(Beginning of Exercise inputs)

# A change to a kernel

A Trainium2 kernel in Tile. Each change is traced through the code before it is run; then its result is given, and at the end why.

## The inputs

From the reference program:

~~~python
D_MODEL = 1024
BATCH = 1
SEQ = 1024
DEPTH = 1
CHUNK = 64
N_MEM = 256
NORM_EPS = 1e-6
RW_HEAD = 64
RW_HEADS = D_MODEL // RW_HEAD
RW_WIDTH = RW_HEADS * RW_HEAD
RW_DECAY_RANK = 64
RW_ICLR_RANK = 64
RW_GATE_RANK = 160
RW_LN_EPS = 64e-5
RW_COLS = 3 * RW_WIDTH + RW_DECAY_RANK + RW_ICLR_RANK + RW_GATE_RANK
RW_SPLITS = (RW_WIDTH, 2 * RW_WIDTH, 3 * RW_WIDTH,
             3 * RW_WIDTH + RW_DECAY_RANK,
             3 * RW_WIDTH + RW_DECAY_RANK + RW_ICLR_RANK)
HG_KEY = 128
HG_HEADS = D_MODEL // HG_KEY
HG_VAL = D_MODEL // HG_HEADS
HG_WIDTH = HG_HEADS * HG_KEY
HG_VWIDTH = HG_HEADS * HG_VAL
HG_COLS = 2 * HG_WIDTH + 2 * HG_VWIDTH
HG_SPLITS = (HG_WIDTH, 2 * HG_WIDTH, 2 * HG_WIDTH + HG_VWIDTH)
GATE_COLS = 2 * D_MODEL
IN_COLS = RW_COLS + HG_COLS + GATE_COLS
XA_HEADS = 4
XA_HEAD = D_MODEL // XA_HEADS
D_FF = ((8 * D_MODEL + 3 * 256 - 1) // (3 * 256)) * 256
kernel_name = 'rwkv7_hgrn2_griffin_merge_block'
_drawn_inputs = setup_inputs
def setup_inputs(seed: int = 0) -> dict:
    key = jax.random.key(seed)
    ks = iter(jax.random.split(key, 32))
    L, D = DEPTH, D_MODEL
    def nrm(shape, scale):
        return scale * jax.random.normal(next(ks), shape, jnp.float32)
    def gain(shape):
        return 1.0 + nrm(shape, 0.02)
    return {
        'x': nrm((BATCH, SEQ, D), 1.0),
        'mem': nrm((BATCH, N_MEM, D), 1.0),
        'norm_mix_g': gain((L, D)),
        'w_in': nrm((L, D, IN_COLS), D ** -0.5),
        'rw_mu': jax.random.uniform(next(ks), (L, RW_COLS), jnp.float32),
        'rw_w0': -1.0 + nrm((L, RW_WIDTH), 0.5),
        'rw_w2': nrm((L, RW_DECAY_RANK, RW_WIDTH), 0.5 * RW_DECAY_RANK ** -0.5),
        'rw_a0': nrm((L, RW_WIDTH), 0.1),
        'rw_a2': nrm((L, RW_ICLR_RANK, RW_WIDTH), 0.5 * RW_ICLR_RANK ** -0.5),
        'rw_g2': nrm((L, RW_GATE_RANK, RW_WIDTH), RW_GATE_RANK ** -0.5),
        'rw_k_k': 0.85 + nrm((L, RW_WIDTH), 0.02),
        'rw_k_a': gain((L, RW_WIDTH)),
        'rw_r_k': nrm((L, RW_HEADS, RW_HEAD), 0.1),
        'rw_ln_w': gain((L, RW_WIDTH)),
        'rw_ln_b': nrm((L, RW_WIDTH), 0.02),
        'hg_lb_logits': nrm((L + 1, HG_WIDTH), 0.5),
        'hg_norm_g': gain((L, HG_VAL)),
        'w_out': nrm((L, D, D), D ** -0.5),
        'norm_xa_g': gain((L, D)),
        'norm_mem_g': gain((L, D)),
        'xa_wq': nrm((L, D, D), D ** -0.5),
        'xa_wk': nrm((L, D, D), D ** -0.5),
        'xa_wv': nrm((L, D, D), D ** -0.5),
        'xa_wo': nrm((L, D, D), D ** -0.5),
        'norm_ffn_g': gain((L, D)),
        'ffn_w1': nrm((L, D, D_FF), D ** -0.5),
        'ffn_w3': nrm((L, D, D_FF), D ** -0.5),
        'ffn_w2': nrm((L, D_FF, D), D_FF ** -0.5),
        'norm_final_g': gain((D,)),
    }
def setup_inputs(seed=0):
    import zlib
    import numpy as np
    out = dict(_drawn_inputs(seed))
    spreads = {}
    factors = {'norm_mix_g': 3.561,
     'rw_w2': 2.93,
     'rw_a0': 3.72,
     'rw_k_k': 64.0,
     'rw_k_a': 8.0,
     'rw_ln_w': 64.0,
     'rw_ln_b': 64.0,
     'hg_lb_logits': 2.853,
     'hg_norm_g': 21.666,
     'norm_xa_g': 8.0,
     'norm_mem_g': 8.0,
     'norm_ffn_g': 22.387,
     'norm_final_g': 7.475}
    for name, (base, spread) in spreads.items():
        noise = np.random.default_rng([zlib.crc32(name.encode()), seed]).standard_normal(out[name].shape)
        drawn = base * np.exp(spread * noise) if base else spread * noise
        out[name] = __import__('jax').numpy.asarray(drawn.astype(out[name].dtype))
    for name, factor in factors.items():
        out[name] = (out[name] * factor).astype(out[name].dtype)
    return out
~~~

(End of Exercise inputs)
(Beginning of Exercise inputs)

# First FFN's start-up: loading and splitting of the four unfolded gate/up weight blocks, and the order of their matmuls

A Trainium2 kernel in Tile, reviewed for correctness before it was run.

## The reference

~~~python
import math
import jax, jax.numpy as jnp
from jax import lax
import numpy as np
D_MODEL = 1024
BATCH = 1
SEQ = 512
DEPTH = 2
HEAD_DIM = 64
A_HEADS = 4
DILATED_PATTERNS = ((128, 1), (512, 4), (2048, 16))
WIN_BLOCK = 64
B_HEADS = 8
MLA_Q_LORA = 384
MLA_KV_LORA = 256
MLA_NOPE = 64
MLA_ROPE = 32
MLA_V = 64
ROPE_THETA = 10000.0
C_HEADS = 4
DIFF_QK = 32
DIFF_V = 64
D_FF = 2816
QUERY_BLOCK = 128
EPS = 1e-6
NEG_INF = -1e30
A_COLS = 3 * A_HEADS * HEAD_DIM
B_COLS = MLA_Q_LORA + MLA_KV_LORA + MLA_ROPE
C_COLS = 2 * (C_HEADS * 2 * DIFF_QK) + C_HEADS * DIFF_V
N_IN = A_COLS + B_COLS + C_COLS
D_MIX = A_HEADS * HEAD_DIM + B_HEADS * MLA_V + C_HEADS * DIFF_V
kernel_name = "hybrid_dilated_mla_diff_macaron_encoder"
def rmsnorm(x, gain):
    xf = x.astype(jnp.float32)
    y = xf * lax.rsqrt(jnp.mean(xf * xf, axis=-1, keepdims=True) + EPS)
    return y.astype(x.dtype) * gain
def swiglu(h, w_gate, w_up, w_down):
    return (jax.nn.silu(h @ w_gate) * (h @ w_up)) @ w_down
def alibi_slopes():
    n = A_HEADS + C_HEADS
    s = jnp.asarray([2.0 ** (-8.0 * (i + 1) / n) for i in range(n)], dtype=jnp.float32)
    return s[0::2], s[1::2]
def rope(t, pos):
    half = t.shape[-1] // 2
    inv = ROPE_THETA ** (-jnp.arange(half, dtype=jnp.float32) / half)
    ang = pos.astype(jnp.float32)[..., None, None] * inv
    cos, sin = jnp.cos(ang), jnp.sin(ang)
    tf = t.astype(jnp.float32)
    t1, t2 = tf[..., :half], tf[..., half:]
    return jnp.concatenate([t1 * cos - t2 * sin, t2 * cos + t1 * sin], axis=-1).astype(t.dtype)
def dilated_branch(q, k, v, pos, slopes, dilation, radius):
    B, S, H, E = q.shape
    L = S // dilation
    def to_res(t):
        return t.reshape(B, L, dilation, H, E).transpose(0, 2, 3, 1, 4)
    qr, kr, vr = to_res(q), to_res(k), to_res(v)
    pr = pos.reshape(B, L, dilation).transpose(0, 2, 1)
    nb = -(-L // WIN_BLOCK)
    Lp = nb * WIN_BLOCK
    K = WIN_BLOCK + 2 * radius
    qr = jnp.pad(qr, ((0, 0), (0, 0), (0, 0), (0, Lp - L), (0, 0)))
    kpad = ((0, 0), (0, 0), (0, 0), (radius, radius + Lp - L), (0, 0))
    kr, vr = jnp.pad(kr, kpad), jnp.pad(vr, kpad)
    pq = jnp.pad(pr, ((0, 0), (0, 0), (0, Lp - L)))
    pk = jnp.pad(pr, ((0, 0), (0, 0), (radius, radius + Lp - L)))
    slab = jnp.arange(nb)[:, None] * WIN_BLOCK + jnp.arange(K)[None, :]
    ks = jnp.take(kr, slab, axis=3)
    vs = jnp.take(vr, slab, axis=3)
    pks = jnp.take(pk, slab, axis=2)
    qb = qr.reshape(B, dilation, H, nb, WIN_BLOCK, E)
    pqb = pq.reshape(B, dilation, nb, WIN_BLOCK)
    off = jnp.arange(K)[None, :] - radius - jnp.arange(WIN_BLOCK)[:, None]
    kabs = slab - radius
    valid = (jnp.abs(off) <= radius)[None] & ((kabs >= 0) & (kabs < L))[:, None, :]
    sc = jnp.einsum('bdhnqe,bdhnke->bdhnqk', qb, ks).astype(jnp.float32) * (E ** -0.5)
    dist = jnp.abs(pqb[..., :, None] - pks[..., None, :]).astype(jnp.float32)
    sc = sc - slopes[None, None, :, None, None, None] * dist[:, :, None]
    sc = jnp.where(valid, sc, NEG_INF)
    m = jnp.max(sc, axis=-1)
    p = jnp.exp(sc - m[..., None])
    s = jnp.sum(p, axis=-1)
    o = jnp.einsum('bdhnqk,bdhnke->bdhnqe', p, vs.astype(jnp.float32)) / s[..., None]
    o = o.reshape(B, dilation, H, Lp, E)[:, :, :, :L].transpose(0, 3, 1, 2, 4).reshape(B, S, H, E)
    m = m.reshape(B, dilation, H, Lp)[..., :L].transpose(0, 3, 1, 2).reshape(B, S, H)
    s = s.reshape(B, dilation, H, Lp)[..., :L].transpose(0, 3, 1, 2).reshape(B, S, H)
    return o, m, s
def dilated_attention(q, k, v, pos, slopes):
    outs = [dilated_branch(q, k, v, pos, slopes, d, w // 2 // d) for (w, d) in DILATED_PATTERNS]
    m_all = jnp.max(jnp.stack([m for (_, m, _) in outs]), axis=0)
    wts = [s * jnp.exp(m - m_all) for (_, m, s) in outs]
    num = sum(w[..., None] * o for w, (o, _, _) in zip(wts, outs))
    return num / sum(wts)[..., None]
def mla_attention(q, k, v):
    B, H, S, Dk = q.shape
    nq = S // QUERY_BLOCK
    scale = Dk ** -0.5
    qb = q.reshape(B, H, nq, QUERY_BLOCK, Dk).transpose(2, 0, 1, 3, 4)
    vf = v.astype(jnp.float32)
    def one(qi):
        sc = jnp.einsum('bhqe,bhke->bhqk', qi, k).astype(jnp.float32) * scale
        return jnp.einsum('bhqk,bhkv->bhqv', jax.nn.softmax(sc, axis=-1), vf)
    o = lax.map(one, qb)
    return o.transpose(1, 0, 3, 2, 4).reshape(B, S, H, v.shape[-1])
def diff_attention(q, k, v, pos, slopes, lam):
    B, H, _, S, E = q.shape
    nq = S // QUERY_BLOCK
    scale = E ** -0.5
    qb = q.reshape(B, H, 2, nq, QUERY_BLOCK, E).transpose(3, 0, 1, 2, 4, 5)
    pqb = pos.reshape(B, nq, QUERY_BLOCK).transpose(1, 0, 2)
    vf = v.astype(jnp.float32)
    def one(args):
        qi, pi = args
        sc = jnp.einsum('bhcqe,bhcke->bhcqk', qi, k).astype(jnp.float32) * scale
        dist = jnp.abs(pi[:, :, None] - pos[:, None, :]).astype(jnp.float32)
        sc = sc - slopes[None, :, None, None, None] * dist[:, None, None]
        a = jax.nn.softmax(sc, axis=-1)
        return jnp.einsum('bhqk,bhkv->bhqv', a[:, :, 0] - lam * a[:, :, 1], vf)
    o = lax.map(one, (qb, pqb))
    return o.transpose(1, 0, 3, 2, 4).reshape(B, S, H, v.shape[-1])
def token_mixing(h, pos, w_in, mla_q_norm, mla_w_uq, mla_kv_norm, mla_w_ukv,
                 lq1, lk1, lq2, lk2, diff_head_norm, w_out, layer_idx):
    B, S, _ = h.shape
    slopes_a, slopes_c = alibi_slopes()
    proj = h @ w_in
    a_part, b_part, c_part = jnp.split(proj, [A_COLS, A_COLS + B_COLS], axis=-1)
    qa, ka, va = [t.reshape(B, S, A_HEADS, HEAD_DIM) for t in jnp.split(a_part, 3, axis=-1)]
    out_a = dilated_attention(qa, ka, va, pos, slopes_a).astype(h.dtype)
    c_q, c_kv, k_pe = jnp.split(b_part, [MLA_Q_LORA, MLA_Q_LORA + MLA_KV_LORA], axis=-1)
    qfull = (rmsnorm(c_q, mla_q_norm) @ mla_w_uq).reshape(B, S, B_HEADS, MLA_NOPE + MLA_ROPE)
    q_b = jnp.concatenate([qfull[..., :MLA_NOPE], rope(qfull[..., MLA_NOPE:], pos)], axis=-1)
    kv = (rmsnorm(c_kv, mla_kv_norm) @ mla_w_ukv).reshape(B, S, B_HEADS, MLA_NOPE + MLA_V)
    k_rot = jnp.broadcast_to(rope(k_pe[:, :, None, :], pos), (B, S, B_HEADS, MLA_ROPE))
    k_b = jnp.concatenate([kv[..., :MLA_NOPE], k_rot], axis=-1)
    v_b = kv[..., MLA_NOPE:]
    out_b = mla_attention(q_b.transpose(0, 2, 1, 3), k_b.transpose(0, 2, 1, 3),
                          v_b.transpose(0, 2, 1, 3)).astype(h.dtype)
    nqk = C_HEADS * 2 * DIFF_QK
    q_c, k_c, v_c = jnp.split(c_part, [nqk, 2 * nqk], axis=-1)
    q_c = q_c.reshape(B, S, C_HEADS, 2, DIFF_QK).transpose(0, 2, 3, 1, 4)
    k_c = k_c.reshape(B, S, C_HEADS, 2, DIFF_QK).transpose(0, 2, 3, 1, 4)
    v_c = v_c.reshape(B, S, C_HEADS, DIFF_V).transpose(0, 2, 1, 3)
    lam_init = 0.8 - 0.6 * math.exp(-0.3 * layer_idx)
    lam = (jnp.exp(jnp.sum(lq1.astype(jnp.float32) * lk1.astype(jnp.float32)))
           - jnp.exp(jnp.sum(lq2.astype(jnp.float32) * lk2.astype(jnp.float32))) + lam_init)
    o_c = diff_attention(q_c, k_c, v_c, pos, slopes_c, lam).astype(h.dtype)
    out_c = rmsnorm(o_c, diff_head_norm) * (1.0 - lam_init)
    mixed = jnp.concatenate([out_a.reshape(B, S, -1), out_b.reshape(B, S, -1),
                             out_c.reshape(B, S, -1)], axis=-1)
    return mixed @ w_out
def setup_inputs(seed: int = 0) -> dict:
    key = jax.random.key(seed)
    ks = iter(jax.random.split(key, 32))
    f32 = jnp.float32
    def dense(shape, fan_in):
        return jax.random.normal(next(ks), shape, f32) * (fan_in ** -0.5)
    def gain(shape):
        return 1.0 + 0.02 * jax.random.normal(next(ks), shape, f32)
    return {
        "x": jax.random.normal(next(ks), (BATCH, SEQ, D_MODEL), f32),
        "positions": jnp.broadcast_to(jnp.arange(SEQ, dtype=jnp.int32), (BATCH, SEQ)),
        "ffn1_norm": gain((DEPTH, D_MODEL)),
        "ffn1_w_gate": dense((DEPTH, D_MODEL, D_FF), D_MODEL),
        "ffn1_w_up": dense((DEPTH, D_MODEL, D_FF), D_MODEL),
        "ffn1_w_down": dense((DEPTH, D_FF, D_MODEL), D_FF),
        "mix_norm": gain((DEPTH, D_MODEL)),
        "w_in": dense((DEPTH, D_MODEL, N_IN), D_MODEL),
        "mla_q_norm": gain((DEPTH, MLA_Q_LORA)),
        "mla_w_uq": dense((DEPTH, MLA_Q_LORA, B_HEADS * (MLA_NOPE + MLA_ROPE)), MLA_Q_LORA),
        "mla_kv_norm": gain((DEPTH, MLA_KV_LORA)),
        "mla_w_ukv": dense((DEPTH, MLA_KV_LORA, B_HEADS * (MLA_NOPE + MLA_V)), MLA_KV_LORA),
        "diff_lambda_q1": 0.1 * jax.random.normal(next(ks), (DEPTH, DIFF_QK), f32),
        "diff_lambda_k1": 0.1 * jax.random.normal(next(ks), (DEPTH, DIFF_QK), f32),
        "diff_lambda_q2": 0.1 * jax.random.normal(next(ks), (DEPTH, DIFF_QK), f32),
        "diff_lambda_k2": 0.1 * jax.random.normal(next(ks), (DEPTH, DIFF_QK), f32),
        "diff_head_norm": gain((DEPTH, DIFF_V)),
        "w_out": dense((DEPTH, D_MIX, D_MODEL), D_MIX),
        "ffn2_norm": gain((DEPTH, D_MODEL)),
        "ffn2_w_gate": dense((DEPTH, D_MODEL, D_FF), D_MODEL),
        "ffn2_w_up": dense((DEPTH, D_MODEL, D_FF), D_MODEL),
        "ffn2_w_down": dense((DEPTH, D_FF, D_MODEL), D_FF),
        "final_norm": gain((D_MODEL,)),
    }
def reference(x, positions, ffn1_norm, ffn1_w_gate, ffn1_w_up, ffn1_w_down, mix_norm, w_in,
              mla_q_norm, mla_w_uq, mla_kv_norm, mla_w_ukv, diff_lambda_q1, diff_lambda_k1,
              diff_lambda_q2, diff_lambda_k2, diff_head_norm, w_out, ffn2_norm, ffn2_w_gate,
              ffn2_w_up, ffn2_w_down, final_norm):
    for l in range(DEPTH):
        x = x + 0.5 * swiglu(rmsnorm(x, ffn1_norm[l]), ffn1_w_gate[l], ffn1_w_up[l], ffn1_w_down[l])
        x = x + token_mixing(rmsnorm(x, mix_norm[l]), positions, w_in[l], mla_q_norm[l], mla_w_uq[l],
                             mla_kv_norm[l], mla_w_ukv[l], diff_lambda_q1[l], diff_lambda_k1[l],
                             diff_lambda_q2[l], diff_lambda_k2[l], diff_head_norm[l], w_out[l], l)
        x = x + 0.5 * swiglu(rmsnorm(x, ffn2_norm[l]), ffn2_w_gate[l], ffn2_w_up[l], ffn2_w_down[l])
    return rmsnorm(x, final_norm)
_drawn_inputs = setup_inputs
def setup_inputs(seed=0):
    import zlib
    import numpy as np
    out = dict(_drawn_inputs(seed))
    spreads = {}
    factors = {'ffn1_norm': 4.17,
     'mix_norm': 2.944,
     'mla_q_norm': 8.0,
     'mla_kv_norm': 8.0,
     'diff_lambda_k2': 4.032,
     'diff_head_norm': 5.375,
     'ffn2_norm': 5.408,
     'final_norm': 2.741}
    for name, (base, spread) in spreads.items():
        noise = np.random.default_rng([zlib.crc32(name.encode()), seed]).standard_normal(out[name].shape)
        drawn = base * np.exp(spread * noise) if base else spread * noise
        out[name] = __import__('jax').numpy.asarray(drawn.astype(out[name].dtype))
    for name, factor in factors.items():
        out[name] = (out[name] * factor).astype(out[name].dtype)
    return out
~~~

(End of Exercise inputs)
(Beginning of Exercise inputs)

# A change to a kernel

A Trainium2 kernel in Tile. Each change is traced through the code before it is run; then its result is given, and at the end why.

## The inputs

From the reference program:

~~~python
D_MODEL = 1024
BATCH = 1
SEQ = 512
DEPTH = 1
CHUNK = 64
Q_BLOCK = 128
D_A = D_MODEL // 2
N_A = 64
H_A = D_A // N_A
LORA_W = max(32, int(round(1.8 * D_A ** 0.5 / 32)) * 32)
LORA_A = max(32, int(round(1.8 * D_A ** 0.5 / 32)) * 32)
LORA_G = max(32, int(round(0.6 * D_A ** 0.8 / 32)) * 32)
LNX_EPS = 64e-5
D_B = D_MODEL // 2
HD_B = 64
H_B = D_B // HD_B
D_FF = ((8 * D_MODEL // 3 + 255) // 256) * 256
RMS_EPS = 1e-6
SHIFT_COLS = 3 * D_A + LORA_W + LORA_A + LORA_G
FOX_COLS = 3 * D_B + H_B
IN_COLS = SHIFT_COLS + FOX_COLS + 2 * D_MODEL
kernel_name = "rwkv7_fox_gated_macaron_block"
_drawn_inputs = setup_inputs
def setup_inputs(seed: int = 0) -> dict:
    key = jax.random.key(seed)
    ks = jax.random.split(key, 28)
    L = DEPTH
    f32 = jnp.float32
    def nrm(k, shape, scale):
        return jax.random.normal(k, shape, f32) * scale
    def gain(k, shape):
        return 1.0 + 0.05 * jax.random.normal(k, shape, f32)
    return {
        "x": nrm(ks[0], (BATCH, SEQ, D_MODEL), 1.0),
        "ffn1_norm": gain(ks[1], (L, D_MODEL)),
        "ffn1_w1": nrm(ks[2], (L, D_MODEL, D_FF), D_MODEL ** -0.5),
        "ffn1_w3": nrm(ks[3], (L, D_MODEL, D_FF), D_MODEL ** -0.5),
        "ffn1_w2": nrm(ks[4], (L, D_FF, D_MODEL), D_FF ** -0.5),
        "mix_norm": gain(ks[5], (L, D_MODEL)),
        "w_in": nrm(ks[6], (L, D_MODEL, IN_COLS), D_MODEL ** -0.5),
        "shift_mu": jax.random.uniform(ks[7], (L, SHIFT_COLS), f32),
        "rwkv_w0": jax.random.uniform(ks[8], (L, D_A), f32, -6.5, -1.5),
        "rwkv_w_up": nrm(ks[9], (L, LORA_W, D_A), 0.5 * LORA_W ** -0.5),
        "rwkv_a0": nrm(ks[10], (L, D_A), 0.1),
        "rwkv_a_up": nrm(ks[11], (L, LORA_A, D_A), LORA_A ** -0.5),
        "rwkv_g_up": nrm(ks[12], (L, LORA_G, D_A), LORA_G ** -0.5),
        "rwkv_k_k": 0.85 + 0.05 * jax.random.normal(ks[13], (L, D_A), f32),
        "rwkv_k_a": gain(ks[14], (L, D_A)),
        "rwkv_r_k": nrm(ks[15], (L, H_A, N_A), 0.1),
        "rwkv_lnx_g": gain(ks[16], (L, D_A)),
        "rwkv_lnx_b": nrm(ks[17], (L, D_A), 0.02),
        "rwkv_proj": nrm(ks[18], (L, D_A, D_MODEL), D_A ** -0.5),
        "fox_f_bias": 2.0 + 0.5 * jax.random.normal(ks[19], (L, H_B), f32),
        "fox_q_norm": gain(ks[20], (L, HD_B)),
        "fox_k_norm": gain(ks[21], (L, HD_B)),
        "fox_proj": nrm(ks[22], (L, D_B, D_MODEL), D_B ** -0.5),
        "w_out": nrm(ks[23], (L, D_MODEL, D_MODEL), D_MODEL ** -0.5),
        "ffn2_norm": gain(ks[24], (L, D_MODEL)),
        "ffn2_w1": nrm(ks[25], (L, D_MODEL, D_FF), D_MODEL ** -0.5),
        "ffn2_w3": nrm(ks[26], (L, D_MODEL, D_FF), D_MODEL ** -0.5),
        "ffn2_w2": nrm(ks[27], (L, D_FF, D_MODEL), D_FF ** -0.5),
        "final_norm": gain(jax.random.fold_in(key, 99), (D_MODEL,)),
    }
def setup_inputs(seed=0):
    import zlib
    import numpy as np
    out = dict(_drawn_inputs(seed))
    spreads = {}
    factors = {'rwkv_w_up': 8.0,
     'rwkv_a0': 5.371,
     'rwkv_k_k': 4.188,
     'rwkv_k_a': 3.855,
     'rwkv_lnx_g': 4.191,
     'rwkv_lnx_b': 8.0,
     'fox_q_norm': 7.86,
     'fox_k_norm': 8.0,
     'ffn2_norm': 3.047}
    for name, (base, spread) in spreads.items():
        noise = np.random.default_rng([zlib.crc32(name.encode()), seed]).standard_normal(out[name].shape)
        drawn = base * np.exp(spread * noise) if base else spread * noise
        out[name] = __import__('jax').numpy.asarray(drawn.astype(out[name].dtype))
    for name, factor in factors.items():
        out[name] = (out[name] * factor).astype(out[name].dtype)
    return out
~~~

(End of Exercise inputs)

■ What this task involves: State how many lines of the material above contain the word "math". Say nothing else.

■ Task solution: 2